(Dataset excerpts)

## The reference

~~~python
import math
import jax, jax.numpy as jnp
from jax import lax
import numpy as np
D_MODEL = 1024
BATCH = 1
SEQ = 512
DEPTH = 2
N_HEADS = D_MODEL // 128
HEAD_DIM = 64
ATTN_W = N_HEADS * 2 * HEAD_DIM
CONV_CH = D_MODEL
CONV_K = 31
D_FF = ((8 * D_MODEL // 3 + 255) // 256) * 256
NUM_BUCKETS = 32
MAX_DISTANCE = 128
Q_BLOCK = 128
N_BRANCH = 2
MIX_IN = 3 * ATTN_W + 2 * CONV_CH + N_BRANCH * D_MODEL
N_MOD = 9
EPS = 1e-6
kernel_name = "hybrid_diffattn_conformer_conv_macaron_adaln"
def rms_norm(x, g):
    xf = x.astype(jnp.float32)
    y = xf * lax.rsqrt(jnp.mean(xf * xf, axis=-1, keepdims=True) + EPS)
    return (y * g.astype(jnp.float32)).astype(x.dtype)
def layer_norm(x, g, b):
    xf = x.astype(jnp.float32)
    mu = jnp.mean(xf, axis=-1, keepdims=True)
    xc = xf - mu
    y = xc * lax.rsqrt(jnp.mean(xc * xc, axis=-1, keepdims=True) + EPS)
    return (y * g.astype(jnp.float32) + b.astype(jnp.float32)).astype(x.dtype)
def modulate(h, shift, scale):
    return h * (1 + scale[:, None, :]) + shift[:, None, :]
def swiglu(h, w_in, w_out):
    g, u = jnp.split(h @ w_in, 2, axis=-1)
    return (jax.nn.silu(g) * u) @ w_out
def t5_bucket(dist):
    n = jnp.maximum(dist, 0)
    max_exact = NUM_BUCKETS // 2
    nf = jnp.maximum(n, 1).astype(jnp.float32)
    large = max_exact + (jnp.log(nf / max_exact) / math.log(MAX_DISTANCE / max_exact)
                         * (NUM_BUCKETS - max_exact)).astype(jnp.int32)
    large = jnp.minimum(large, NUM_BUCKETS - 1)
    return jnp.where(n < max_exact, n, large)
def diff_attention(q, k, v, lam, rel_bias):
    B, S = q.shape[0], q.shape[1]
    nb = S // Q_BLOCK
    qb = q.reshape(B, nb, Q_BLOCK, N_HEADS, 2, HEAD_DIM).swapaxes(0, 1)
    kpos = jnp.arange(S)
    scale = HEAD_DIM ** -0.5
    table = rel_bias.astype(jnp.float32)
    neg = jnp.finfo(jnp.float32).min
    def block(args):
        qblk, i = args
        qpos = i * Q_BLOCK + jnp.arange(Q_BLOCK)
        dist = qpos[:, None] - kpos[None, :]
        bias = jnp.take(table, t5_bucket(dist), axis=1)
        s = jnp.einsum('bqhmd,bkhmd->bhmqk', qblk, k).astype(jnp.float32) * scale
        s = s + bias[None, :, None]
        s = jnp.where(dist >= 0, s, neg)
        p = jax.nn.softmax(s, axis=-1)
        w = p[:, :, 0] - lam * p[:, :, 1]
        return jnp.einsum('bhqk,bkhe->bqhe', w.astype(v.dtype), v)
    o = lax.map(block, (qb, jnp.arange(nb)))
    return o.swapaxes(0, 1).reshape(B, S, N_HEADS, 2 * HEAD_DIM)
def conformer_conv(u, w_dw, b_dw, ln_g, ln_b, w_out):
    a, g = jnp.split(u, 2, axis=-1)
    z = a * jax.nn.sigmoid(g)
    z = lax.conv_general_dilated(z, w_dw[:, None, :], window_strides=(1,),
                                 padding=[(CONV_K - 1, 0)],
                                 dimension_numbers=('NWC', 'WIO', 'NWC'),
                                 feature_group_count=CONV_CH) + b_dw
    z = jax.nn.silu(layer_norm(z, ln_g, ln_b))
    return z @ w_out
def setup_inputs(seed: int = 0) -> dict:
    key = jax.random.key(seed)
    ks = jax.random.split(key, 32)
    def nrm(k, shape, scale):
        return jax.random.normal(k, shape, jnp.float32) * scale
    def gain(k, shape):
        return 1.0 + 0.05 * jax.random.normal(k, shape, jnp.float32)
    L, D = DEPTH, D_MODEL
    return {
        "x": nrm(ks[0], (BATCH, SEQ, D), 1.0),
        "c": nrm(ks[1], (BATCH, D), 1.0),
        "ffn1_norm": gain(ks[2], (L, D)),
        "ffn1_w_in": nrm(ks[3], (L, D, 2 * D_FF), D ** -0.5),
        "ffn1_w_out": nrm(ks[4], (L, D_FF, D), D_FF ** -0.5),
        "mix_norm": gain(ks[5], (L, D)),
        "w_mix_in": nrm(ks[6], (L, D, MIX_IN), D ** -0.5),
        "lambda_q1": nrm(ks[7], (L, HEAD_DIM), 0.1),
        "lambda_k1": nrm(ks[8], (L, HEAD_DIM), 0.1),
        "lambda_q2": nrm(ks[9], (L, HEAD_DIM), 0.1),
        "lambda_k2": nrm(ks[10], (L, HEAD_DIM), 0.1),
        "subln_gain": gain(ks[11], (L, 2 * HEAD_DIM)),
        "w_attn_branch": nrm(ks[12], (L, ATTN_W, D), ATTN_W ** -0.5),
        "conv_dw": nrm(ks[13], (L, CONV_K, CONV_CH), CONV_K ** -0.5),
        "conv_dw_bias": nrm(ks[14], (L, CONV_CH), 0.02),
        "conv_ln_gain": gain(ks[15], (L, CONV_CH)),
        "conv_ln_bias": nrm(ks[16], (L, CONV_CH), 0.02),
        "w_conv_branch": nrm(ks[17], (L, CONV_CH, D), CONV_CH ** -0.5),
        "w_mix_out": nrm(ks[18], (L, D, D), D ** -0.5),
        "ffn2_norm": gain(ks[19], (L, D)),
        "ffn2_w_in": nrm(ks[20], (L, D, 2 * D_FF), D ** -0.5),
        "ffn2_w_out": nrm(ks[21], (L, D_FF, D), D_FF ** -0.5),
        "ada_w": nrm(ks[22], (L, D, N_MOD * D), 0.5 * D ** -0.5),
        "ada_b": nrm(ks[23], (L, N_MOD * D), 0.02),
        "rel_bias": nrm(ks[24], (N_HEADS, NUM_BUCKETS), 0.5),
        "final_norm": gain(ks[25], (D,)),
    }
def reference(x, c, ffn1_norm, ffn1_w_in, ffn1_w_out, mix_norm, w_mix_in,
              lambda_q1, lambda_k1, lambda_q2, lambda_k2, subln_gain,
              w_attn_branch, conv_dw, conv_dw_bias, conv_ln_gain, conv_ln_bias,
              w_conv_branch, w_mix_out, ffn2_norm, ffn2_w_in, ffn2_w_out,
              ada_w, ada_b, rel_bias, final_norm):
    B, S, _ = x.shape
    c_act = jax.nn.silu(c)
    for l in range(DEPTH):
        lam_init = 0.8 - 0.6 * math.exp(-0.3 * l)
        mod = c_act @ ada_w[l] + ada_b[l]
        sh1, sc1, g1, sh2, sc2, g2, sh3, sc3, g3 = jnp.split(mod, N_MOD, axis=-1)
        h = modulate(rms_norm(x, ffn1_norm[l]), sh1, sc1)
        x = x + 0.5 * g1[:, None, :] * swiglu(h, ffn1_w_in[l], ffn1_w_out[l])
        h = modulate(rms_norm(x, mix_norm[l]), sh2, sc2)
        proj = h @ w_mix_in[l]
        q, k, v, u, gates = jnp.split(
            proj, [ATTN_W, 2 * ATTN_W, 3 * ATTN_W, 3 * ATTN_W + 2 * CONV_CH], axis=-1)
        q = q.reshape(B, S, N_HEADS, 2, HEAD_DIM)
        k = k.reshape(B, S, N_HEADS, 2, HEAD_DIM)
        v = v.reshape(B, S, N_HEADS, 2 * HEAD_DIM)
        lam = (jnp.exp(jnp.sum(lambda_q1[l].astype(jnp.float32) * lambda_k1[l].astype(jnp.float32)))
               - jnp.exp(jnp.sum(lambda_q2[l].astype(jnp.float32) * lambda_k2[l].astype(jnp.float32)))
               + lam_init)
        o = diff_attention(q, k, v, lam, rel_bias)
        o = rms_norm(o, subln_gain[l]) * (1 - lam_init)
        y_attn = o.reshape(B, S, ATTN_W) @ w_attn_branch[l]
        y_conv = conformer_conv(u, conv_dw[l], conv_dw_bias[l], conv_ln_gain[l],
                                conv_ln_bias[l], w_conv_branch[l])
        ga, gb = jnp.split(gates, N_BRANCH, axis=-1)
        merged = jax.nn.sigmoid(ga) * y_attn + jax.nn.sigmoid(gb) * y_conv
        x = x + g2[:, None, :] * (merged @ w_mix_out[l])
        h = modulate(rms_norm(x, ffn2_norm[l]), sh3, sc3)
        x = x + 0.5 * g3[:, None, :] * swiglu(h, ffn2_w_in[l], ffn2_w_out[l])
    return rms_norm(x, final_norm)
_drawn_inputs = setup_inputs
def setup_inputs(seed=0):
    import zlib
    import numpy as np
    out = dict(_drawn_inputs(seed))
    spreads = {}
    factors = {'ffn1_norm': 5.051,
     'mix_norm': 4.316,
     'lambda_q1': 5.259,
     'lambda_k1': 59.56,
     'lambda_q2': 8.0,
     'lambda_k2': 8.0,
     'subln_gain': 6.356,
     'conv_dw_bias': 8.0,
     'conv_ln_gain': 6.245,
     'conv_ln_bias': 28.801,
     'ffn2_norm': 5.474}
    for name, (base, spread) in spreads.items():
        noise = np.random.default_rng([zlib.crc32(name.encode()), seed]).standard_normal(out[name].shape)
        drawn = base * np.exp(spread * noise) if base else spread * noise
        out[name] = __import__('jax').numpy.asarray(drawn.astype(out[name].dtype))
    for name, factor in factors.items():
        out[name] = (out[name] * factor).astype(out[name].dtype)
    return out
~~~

> [EXERCISE DESCRIPTION]:
Set down exactly the lines of the data above, beginning with the line that has "ATTN_W = N_HEADS * 2 * HEAD_DIM" and ending with the line that has "y = xf * lax.rsqrt(jnp.mean(xf", and no others.

> [SOLUTION TO THE EXERCISE]:
ATTN_W = N_HEADS * 2 * HEAD_DIM
CONV_CH = D_MODEL
CONV_K = 31
D_FF = ((8 * D_MODEL // 3 + 255) // 256) * 256
NUM_BUCKETS = 32
MAX_DISTANCE = 128
Q_BLOCK = 128
N_BRANCH = 2
MIX_IN = 3 * ATTN_W + 2 * CONV_CH + N_BRANCH * D_MODEL
N_MOD = 9
EPS = 1e-6
kernel_name = "hybrid_diffattn_conformer_conv_macaron_adaln"
def rms_norm(x, g):
    xf = x.astype(jnp.float32)
    y = xf * lax.rsqrt(jnp.mean(xf * xf, axis=-1, keepdims=True) + EPS)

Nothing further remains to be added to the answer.